[Task to complete] Give back exactly the lines of the data below, starting with the line that has "-39,7 +38,7 @@" and going on through the line that has "Verdict: it passes the check.".

--- Provided entries Enclosed Below ---

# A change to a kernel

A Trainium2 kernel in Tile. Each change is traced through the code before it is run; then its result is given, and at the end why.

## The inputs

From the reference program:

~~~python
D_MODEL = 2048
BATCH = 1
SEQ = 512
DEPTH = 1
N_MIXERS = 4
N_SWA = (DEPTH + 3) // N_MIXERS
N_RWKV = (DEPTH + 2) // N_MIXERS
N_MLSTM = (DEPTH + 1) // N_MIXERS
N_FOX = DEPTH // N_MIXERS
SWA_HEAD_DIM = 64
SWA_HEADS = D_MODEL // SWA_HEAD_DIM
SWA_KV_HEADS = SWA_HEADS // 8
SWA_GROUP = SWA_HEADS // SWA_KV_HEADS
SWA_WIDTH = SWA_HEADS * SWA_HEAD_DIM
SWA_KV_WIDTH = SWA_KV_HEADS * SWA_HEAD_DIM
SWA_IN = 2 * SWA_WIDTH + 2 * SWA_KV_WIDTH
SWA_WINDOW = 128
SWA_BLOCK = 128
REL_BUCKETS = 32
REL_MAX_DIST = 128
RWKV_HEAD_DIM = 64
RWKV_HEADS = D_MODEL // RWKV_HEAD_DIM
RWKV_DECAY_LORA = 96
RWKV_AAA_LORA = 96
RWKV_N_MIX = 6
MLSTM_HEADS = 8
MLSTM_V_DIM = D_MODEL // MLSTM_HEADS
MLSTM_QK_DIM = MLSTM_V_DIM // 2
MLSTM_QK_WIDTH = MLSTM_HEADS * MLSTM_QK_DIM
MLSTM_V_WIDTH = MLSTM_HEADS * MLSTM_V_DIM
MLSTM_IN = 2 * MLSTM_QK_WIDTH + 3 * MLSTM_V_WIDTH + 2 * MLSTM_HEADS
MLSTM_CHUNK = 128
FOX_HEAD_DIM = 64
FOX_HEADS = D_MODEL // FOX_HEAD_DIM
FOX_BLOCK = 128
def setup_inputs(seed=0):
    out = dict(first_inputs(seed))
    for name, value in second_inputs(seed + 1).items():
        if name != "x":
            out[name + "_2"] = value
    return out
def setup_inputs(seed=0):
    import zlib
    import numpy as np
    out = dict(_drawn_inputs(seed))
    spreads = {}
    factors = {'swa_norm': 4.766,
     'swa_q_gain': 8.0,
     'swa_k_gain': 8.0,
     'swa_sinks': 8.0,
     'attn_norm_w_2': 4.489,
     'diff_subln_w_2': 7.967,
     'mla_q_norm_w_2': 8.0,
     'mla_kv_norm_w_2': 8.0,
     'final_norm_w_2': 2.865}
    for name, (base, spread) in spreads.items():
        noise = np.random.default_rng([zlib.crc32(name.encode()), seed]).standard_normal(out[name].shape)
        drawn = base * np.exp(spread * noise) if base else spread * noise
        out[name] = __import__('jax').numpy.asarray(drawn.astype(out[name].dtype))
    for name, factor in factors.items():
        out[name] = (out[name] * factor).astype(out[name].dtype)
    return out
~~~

--- End of Enclosed Provided entries ---
--- Provided entries Enclosed Below ---

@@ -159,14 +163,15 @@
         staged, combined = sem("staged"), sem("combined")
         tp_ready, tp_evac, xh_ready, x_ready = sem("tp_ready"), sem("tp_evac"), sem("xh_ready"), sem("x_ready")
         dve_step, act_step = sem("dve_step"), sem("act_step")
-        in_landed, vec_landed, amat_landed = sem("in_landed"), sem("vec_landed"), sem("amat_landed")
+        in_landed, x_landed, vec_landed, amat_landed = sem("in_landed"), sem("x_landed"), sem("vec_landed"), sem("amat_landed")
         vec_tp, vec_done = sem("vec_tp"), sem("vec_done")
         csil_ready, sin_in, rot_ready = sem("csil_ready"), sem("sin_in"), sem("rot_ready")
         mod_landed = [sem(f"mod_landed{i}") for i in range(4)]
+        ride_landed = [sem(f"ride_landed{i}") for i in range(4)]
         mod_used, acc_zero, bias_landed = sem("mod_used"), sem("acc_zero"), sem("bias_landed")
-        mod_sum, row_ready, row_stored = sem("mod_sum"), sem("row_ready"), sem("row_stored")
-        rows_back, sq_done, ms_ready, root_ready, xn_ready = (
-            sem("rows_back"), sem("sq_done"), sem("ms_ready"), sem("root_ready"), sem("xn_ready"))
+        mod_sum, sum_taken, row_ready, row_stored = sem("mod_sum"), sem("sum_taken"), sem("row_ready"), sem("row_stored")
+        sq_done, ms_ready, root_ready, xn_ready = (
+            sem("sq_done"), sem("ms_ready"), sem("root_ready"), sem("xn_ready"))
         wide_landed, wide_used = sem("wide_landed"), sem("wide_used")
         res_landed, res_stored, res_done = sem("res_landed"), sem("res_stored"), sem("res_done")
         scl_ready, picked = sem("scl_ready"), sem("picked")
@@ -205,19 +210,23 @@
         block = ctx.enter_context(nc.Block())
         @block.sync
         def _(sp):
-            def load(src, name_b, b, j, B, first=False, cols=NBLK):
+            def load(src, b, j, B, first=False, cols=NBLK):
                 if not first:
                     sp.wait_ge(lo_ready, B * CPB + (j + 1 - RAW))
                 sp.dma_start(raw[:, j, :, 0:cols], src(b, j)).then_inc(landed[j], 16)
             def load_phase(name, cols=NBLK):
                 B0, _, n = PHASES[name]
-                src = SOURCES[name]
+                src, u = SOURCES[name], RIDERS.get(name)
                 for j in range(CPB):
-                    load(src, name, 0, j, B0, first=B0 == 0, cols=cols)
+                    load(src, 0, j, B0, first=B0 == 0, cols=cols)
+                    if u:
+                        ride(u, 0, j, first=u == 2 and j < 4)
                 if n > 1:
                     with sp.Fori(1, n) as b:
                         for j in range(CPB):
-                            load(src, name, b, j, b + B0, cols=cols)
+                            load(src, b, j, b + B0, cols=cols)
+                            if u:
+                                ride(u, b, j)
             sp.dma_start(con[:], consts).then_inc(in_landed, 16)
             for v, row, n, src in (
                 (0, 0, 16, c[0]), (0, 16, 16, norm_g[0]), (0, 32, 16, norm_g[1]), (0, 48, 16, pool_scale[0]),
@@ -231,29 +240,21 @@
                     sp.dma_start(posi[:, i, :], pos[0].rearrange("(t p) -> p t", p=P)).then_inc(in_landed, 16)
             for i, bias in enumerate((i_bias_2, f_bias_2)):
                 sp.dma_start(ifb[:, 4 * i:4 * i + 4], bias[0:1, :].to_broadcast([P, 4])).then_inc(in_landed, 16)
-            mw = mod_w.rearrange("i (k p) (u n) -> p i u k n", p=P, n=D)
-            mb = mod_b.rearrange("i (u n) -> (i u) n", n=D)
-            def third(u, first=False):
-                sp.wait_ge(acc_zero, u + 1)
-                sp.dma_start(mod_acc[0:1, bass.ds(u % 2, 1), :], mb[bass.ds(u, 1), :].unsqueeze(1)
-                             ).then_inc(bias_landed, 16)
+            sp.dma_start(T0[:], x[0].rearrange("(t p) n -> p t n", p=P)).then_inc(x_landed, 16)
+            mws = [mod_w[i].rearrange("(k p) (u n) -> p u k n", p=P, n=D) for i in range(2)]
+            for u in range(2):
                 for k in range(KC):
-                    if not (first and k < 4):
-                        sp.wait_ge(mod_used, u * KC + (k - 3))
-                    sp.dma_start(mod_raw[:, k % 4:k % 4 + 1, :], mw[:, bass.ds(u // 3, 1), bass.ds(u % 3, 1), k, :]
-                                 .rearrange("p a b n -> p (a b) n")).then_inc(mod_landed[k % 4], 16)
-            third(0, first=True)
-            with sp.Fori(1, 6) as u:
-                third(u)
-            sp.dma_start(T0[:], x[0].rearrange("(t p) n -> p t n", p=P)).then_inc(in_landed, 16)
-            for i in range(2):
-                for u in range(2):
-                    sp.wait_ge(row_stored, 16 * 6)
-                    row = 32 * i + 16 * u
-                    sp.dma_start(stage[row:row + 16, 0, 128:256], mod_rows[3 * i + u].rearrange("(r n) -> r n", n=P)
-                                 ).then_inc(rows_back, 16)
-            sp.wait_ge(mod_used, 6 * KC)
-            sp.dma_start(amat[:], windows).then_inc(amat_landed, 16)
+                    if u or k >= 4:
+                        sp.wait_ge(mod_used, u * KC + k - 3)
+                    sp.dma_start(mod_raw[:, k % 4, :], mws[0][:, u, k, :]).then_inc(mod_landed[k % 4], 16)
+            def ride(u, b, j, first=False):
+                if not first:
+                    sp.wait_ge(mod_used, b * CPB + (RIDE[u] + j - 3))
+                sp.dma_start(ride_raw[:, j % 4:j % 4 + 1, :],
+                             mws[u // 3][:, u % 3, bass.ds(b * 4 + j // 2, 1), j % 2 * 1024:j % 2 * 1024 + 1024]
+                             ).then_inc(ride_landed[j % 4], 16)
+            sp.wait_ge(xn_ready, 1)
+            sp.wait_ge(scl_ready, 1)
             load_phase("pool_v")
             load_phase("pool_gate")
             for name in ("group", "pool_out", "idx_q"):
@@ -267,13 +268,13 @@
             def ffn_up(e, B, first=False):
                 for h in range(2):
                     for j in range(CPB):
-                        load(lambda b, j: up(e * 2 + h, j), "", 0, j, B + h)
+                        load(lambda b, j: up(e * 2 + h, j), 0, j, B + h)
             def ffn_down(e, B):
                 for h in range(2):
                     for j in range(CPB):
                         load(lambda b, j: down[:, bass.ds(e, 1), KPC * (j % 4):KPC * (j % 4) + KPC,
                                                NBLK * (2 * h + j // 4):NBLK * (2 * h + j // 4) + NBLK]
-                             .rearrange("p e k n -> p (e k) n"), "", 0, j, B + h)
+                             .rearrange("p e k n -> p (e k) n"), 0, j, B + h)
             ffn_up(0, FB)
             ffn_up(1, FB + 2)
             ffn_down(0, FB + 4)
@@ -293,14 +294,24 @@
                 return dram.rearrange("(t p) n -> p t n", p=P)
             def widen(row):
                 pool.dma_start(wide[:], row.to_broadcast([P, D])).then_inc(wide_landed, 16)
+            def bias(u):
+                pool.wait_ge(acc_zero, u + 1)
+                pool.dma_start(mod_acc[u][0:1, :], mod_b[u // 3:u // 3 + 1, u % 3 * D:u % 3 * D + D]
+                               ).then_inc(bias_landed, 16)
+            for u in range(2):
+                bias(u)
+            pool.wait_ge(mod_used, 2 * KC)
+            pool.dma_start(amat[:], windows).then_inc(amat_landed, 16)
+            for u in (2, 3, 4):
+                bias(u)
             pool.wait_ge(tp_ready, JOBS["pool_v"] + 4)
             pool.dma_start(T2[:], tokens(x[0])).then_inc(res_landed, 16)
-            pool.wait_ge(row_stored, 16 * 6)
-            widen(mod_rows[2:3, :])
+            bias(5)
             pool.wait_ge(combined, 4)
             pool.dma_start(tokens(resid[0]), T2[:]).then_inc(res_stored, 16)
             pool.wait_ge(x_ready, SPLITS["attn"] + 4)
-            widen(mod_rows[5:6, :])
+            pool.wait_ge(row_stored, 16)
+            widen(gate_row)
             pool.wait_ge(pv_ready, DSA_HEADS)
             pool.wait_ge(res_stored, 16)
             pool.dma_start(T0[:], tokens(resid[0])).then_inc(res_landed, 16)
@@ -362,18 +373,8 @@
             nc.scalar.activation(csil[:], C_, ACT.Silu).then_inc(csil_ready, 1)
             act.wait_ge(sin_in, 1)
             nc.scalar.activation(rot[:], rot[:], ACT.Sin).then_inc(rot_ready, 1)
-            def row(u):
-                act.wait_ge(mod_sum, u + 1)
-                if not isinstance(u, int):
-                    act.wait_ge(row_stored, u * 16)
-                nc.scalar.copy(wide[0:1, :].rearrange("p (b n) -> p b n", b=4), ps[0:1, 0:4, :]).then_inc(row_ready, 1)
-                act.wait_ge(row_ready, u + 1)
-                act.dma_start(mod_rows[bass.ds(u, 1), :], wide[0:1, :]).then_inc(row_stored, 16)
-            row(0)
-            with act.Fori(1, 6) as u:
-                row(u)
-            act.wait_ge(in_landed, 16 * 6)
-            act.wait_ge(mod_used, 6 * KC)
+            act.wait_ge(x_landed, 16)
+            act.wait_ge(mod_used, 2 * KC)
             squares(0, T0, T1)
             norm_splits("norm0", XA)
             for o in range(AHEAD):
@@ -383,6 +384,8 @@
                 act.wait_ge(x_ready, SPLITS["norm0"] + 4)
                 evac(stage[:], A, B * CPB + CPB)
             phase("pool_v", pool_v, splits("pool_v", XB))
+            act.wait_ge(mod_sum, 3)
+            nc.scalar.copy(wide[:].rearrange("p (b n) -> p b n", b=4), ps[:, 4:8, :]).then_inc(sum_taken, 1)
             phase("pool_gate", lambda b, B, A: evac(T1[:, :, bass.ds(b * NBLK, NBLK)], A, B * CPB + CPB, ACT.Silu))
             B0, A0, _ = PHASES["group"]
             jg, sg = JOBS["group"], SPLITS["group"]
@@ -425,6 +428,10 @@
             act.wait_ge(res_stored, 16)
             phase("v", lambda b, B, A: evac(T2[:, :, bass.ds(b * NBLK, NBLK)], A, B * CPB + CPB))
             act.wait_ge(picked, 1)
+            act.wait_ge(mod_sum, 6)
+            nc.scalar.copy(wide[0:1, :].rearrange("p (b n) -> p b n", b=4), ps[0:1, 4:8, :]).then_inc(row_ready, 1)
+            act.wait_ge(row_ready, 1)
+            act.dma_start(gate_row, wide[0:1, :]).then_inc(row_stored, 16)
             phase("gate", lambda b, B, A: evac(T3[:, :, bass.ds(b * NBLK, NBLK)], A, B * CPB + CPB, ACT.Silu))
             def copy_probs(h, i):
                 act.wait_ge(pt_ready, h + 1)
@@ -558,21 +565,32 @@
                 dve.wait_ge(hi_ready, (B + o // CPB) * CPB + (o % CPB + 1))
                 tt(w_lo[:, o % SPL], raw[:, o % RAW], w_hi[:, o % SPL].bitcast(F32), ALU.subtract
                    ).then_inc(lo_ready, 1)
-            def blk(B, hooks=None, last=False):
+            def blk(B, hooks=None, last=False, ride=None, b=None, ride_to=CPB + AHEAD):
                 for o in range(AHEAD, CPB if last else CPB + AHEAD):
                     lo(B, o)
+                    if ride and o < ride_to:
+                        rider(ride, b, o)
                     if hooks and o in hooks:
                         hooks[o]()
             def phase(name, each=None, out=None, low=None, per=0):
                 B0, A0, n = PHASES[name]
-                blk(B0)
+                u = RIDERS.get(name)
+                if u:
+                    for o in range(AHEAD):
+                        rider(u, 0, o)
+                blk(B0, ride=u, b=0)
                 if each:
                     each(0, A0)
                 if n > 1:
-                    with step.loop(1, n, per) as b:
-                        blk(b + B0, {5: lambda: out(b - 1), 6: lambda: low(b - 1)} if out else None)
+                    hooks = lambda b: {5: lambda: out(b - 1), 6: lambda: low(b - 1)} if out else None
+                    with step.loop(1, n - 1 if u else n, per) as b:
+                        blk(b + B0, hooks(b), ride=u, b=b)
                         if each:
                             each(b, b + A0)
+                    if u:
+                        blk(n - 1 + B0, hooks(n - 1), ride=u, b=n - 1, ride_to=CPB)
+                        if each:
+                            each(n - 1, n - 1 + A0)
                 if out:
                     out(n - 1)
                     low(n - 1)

--- End of Enclosed Provided entries ---
--- Provided entries Enclosed Below ---

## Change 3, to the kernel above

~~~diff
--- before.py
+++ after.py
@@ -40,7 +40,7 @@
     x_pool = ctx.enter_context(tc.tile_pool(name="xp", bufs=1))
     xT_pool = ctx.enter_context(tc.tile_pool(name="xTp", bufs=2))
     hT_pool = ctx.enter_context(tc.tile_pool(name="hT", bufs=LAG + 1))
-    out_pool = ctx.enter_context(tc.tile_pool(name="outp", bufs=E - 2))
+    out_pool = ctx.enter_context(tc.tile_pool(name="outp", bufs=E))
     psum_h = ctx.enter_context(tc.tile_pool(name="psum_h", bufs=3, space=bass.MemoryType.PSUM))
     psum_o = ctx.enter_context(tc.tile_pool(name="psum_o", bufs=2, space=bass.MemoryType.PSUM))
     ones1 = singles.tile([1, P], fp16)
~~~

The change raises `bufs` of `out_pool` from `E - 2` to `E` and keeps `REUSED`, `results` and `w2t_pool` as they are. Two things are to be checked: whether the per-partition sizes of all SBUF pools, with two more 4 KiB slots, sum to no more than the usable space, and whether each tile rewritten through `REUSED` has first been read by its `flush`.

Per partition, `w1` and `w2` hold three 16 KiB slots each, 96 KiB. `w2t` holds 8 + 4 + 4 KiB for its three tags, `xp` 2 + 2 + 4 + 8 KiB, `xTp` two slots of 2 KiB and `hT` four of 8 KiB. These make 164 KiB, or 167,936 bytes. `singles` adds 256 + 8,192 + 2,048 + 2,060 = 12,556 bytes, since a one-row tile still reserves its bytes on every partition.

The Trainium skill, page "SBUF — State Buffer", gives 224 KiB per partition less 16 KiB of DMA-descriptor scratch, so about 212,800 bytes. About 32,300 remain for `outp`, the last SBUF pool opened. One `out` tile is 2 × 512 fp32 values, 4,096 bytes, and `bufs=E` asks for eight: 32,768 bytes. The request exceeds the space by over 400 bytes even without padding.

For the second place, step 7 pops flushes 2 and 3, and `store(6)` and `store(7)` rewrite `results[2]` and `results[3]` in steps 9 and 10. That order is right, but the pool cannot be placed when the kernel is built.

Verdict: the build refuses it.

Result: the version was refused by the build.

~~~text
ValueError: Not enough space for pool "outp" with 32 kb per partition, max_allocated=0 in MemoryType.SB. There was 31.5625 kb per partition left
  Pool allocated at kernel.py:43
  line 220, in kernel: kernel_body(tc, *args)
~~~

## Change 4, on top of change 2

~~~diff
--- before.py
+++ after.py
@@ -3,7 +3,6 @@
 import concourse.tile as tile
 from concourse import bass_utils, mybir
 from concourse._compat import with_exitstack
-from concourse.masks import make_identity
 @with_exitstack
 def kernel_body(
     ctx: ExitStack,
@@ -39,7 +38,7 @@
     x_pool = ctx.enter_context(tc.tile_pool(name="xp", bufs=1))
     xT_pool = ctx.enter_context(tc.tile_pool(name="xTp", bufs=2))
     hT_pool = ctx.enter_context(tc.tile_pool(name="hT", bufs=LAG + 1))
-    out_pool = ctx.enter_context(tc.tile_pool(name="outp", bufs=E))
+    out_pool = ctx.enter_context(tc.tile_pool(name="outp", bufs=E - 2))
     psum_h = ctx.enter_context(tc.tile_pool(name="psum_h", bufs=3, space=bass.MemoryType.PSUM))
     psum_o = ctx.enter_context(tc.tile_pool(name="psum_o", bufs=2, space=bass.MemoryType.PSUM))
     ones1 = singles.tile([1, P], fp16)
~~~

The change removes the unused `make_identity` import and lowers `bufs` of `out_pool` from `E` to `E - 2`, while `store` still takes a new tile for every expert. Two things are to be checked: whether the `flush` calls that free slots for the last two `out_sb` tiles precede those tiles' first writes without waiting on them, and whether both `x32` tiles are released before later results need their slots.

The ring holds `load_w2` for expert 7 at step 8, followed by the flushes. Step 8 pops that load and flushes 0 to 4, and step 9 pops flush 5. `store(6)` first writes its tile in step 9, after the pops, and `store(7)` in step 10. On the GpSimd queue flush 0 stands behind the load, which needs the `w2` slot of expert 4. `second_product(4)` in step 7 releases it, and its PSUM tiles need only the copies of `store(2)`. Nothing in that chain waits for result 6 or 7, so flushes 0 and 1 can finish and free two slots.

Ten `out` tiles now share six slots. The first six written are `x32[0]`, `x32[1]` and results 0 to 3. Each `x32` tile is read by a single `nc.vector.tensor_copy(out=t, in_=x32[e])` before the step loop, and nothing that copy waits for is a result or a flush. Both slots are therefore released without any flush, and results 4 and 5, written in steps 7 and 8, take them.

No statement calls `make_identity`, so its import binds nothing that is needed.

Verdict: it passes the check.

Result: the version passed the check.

--- End of Enclosed Provided entries ---

[Solved problem]
@@ -39,7 +38,7 @@
     x_pool = ctx.enter_context(tc.tile_pool(name="xp", bufs=1))
     xT_pool = ctx.enter_context(tc.tile_pool(name="xTp", bufs=2))
     hT_pool = ctx.enter_context(tc.tile_pool(name="hT", bufs=LAG + 1))
-    out_pool = ctx.enter_context(tc.tile_pool(name="outp", bufs=E))
+    out_pool = ctx.enter_context(tc.tile_pool(name="outp", bufs=E - 2))
     psum_h = ctx.enter_context(tc.tile_pool(name="psum_h", bufs=3, space=bass.MemoryType.PSUM))
     psum_o = ctx.enter_context(tc.tile_pool(name="psum_o", bufs=2, space=bass.MemoryType.PSUM))
     ones1 = singles.tile([1, P], fp16)
~~~

The change removes the unused `make_identity` import and lowers `bufs` of `out_pool` from `E` to `E - 2`, while `store` still takes a new tile for every expert. Two things are to be checked: whether the `flush` calls that free slots for the last two `out_sb` tiles precede those tiles' first writes without waiting on them, and whether both `x32` tiles are released before later results need their slots.

The ring holds `load_w2` for expert 7 at step 8, followed by the flushes. Step 8 pops that load and flushes 0 to 4, and step 9 pops flush 5. `store(6)` first writes its tile in step 9, after the pops, and `store(7)` in step 10. On the GpSimd queue flush 0 stands behind the load, which needs the `w2` slot of expert 4. `second_product(4)` in step 7 releases it, and its PSUM tiles need only the copies of `store(2)`. Nothing in that chain waits for result 6 or 7, so flushes 0 and 1 can finish and free two slots.

Ten `out` tiles now share six slots. The first six written are `x32[0]`, `x32[1]` and results 0 to 3. Each `x32` tile is read by a single `nc.vector.tensor_copy(out=t, in_=x32[e])` before the step loop, and nothing that copy waits for is a result or a flush. Both slots are therefore released without any flush, and results 4 and 5, written in steps 7 and 8, take them.

No statement calls `make_identity`, so its import binds nothing that is needed.

Verdict: it passes the check.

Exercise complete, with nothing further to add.